◆ **Aim of the exercise**: Select every line below containing the word "above".

◆ **Records for this task**:
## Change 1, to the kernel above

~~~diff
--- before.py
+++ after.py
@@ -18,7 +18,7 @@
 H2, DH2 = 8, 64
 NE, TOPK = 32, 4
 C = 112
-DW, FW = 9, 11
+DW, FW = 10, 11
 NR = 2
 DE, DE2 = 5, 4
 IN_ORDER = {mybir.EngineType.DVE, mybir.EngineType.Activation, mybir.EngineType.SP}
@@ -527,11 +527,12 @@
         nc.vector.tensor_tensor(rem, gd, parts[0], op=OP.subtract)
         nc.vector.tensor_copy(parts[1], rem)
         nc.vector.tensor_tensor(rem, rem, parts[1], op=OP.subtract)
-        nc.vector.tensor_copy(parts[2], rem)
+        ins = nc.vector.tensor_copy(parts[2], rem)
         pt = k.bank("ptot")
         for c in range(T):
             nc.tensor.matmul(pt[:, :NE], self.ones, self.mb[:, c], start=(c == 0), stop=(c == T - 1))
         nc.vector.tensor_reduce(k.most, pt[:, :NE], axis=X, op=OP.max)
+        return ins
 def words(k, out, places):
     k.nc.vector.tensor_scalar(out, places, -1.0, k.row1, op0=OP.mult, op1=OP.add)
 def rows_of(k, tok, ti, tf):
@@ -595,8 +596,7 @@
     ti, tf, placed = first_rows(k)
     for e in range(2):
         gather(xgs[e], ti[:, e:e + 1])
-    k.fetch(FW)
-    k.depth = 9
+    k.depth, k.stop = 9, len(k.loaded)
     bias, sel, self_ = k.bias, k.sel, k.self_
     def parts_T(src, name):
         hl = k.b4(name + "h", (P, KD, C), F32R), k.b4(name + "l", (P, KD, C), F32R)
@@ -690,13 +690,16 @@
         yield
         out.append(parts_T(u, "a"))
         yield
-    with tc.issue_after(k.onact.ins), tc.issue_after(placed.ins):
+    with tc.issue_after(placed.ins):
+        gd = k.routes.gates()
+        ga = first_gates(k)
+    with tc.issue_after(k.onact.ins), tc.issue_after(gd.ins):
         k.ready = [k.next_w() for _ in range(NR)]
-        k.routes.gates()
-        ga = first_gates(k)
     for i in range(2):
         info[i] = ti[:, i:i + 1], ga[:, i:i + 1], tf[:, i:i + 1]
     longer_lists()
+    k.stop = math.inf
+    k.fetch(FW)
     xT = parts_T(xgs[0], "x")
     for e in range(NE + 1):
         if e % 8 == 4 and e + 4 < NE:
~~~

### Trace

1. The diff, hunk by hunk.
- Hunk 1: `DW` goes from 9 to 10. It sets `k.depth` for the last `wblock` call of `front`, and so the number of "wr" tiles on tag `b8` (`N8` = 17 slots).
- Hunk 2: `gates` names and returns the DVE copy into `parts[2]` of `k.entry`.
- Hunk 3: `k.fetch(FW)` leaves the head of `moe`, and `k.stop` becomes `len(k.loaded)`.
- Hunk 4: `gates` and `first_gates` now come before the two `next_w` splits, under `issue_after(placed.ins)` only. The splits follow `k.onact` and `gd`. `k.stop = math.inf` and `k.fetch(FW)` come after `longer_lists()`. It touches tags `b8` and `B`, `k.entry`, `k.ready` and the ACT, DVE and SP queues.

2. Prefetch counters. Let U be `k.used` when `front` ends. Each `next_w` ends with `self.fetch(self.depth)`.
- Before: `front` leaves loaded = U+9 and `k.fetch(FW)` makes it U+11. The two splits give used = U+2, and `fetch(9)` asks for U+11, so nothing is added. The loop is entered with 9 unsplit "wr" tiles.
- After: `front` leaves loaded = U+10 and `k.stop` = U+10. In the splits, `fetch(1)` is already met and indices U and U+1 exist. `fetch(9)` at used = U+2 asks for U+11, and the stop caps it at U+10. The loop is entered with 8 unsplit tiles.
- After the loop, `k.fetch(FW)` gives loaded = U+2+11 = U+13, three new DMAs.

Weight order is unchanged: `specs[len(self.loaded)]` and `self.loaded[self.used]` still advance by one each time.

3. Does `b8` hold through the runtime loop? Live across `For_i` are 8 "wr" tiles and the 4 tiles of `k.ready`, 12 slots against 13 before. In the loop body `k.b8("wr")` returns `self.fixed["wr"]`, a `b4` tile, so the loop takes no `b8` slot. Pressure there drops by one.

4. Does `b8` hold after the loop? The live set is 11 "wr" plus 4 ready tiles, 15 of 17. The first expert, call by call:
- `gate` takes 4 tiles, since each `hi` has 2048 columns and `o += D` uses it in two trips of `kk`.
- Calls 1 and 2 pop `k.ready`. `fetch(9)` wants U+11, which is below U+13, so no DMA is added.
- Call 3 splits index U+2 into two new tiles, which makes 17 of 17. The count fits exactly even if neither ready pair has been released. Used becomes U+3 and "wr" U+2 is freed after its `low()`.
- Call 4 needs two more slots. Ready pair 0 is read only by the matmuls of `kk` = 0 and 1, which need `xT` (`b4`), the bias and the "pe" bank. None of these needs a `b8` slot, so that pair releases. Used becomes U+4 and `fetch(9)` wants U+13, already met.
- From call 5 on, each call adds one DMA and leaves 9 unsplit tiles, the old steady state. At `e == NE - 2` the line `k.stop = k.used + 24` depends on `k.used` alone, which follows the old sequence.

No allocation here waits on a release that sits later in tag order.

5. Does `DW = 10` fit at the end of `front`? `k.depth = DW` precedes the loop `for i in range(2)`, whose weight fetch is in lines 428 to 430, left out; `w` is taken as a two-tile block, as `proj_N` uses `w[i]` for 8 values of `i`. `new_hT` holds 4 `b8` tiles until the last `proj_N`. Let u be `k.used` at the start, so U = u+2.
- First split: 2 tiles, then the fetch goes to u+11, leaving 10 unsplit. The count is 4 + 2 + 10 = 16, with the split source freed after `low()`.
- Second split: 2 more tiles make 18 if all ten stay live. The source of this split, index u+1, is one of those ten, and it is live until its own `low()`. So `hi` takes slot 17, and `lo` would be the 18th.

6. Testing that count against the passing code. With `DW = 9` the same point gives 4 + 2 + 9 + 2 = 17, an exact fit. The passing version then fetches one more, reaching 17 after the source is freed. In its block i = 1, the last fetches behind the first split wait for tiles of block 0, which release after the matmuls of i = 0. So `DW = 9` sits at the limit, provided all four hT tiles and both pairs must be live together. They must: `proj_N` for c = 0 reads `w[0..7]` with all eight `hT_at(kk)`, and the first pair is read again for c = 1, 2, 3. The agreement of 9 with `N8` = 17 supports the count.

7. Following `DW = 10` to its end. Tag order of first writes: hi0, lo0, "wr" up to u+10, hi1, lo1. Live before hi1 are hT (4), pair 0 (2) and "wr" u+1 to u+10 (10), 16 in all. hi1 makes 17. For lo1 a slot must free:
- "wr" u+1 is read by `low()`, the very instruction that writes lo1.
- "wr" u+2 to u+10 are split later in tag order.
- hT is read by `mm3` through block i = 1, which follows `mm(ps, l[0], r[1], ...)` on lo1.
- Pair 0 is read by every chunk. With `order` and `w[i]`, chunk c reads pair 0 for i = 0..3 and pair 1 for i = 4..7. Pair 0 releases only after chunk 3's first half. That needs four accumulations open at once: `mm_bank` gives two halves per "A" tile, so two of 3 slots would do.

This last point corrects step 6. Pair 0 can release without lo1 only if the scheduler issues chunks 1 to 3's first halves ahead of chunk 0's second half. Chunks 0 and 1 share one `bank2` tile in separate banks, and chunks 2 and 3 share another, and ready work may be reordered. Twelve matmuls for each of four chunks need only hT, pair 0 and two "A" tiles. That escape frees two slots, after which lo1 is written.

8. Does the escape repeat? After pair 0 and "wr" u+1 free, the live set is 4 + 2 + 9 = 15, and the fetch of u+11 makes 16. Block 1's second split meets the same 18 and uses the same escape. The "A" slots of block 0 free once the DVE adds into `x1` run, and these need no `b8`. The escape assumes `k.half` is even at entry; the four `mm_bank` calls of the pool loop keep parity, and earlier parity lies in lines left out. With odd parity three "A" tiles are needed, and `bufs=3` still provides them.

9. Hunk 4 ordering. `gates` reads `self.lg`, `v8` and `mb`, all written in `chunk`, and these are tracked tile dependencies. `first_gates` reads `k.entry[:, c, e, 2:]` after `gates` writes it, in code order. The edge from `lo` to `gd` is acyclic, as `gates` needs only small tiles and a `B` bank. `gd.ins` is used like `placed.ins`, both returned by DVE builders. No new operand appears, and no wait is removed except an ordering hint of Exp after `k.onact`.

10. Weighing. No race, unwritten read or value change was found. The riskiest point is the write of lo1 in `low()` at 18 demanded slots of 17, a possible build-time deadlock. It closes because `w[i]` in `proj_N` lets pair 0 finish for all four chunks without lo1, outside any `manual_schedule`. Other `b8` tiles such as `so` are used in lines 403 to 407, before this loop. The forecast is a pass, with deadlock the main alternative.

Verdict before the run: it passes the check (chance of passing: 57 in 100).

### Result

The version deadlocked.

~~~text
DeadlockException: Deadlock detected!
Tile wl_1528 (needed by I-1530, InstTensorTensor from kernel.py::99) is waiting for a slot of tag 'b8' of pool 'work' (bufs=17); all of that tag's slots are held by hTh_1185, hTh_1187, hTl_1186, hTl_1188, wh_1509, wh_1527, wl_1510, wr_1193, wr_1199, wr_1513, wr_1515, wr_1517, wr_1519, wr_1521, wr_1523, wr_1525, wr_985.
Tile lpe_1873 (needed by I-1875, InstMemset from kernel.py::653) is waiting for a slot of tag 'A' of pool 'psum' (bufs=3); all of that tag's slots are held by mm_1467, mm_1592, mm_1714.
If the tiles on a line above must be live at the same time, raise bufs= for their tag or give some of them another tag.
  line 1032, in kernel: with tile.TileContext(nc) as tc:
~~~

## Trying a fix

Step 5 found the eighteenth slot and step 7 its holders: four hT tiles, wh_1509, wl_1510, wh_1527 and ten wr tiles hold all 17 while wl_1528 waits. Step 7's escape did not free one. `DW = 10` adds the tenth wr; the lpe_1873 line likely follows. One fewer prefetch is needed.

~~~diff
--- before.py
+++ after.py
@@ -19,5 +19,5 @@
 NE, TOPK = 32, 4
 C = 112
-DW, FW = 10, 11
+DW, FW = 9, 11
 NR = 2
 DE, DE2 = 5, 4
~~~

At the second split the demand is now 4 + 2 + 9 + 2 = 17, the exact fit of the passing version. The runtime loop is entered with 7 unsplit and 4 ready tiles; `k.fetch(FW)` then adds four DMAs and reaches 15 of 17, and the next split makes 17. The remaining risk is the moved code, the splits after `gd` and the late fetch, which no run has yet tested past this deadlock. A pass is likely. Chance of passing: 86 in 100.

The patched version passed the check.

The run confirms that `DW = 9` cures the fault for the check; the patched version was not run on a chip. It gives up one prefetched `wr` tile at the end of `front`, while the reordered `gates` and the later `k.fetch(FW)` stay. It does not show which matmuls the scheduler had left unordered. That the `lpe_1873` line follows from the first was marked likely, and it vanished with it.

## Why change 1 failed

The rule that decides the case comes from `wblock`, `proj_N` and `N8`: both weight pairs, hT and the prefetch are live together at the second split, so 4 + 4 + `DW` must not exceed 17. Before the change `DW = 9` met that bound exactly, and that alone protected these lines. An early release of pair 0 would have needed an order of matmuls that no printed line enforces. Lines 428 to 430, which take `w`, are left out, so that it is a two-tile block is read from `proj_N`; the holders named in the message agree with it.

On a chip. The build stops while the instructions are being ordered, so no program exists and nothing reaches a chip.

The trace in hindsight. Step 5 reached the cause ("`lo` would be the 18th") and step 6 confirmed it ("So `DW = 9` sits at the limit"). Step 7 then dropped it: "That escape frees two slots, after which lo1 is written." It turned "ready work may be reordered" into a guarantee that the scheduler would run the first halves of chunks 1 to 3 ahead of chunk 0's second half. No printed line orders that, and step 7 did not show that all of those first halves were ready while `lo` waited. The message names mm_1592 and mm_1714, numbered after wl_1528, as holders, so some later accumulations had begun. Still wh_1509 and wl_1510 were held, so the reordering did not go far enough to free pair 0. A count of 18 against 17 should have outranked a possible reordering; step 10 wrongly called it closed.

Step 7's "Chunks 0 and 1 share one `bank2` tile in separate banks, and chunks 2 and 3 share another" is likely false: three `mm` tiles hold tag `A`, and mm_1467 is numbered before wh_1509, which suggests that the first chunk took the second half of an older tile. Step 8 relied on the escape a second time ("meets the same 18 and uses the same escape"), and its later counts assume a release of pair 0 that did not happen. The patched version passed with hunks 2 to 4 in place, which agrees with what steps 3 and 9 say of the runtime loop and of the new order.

◆ **Result**:
## Change 1, to the kernel above
If the tiles on a line above must be live at the same time, raise bufs= for their tag or give some of them another tag.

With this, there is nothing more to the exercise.